===== ENTRIES SHOWN
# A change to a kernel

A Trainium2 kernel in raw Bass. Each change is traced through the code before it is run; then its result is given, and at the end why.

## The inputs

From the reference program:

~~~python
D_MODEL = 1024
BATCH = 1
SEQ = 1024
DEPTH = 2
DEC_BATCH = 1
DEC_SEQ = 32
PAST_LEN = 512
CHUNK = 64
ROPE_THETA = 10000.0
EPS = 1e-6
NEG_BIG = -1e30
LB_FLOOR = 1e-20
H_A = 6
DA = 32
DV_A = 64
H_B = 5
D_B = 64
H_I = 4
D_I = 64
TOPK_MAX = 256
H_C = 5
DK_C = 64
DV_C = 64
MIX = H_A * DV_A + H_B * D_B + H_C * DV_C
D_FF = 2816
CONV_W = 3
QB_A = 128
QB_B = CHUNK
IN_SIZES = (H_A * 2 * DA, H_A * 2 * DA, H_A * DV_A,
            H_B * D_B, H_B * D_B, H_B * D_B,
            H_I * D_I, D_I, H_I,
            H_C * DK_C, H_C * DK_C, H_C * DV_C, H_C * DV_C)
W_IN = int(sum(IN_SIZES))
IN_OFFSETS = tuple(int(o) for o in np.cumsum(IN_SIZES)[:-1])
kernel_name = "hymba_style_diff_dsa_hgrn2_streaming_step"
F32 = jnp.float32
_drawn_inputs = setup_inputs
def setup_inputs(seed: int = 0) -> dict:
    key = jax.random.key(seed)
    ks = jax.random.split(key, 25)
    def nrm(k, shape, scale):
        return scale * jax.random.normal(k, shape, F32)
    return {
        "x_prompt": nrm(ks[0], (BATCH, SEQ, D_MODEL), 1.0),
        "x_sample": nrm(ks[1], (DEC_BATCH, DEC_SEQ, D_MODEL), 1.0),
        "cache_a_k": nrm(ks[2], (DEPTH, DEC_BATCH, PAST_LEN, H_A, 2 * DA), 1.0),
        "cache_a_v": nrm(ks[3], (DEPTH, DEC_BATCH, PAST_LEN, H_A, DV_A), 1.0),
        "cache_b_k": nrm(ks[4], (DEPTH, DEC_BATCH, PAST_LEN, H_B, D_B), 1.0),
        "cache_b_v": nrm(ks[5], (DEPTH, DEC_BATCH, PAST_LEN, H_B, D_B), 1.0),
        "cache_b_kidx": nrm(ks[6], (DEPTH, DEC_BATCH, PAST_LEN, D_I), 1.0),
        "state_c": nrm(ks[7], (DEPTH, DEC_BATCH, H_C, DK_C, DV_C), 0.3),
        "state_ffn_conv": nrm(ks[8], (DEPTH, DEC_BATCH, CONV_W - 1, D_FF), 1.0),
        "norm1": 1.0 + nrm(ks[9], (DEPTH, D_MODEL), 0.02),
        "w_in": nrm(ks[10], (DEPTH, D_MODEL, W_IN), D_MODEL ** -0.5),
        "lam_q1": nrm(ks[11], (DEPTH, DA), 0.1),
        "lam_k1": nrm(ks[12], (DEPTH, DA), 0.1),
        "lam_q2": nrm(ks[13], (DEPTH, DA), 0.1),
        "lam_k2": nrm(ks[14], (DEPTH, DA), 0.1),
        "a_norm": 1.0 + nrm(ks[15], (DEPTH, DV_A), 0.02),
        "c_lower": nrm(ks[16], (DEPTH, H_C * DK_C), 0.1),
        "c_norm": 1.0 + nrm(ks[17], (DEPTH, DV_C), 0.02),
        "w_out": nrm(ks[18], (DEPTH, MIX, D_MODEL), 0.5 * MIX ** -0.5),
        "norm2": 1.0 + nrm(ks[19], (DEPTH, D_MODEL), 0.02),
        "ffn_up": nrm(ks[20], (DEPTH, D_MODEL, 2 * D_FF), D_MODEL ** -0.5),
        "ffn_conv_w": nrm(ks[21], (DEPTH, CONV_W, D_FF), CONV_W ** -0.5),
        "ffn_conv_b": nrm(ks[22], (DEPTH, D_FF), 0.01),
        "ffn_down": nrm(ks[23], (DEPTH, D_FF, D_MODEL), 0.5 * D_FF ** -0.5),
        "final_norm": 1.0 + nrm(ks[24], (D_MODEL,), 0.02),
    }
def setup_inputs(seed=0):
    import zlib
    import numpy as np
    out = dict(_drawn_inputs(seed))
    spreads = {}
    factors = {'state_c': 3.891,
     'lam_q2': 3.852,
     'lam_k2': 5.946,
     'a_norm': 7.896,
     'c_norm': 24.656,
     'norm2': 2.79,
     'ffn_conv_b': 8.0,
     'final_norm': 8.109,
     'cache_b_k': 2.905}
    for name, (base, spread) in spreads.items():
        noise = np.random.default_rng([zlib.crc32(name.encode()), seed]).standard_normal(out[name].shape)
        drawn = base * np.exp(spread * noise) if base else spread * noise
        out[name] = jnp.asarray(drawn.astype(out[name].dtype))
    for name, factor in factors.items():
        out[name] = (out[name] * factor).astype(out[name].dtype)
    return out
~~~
==========
Would you please copy out every line of the data exactly?

*REPLY*.
# A change to a kernel

A Trainium2 kernel in raw Bass. Each change is traced through the code before it is run; then its result is given, and at the end why.

## The inputs

From the reference program:

~~~python
D_MODEL = 1024
BATCH = 1
SEQ = 1024
DEPTH = 2
DEC_BATCH = 1
DEC_SEQ = 32
PAST_LEN = 512
CHUNK = 64
ROPE_THETA = 10000.0
EPS = 1e-6
NEG_BIG = -1e30
LB_FLOOR = 1e-20
H_A = 6
DA = 32
DV_A = 64
H_B = 5
D_B = 64
H_I = 4
D_I = 64
TOPK_MAX = 256
H_C = 5
DK_C = 64
DV_C = 64
MIX = H_A * DV_A + H_B * D_B + H_C * DV_C
D_FF = 2816
CONV_W = 3
QB_A = 128
QB_B = CHUNK
IN_SIZES = (H_A * 2 * DA, H_A * 2 * DA, H_A * DV_A,
            H_B * D_B, H_B * D_B, H_B * D_B,
            H_I * D_I, D_I, H_I,
            H_C * DK_C, H_C * DK_C, H_C * DV_C, H_C * DV_C)
W_IN = int(sum(IN_SIZES))
IN_OFFSETS = tuple(int(o) for o in np.cumsum(IN_SIZES)[:-1])
kernel_name = "hymba_style_diff_dsa_hgrn2_streaming_step"
F32 = jnp.float32
_drawn_inputs = setup_inputs
def setup_inputs(seed: int = 0) -> dict:
    key = jax.random.key(seed)
    ks = jax.random.split(key, 25)
    def nrm(k, shape, scale):
        return scale * jax.random.normal(k, shape, F32)
    return {
        "x_prompt": nrm(ks[0], (BATCH, SEQ, D_MODEL), 1.0),
        "x_sample": nrm(ks[1], (DEC_BATCH, DEC_SEQ, D_MODEL), 1.0),
        "cache_a_k": nrm(ks[2], (DEPTH, DEC_BATCH, PAST_LEN, H_A, 2 * DA), 1.0),
        "cache_a_v": nrm(ks[3], (DEPTH, DEC_BATCH, PAST_LEN, H_A, DV_A), 1.0),
        "cache_b_k": nrm(ks[4], (DEPTH, DEC_BATCH, PAST_LEN, H_B, D_B), 1.0),
        "cache_b_v": nrm(ks[5], (DEPTH, DEC_BATCH, PAST_LEN, H_B, D_B), 1.0),
        "cache_b_kidx": nrm(ks[6], (DEPTH, DEC_BATCH, PAST_LEN, D_I), 1.0),
        "state_c": nrm(ks[7], (DEPTH, DEC_BATCH, H_C, DK_C, DV_C), 0.3),
        "state_ffn_conv": nrm(ks[8], (DEPTH, DEC_BATCH, CONV_W - 1, D_FF), 1.0),
        "norm1": 1.0 + nrm(ks[9], (DEPTH, D_MODEL), 0.02),
        "w_in": nrm(ks[10], (DEPTH, D_MODEL, W_IN), D_MODEL ** -0.5),
        "lam_q1": nrm(ks[11], (DEPTH, DA), 0.1),
        "lam_k1": nrm(ks[12], (DEPTH, DA), 0.1),
        "lam_q2": nrm(ks[13], (DEPTH, DA), 0.1),
        "lam_k2": nrm(ks[14], (DEPTH, DA), 0.1),
        "a_norm": 1.0 + nrm(ks[15], (DEPTH, DV_A), 0.02),
        "c_lower": nrm(ks[16], (DEPTH, H_C * DK_C), 0.1),
        "c_norm": 1.0 + nrm(ks[17], (DEPTH, DV_C), 0.02),
        "w_out": nrm(ks[18], (DEPTH, MIX, D_MODEL), 0.5 * MIX ** -0.5),
        "norm2": 1.0 + nrm(ks[19], (DEPTH, D_MODEL), 0.02),
        "ffn_up": nrm(ks[20], (DEPTH, D_MODEL, 2 * D_FF), D_MODEL ** -0.5),
        "ffn_conv_w": nrm(ks[21], (DEPTH, CONV_W, D_FF), CONV_W ** -0.5),
        "ffn_conv_b": nrm(ks[22], (DEPTH, D_FF), 0.01),
        "ffn_down": nrm(ks[23], (DEPTH, D_FF, D_MODEL), 0.5 * D_FF ** -0.5),
        "final_norm": 1.0 + nrm(ks[24], (D_MODEL,), 0.02),
    }
def setup_inputs(seed=0):
    import zlib
    import numpy as np
    out = dict(_drawn_inputs(seed))
    spreads = {}
    factors = {'state_c': 3.891,
     'lam_q2': 3.852,
     'lam_k2': 5.946,
     'a_norm': 7.896,
     'c_norm': 24.656,
     'norm2': 2.79,
     'ffn_conv_b': 8.0,
     'final_norm': 8.109,
     'cache_b_k': 2.905}
    for name, (base, spread) in spreads.items():
        noise = np.random.default_rng([zlib.crc32(name.encode()), seed]).standard_normal(out[name].shape)
        drawn = base * np.exp(spread * noise) if base else spread * noise
        out[name] = jnp.asarray(drawn.astype(out[name].dtype))
    for name, factor in factors.items():
        out[name] = (out[name] * factor).astype(out[name].dtype)
    return out
~~~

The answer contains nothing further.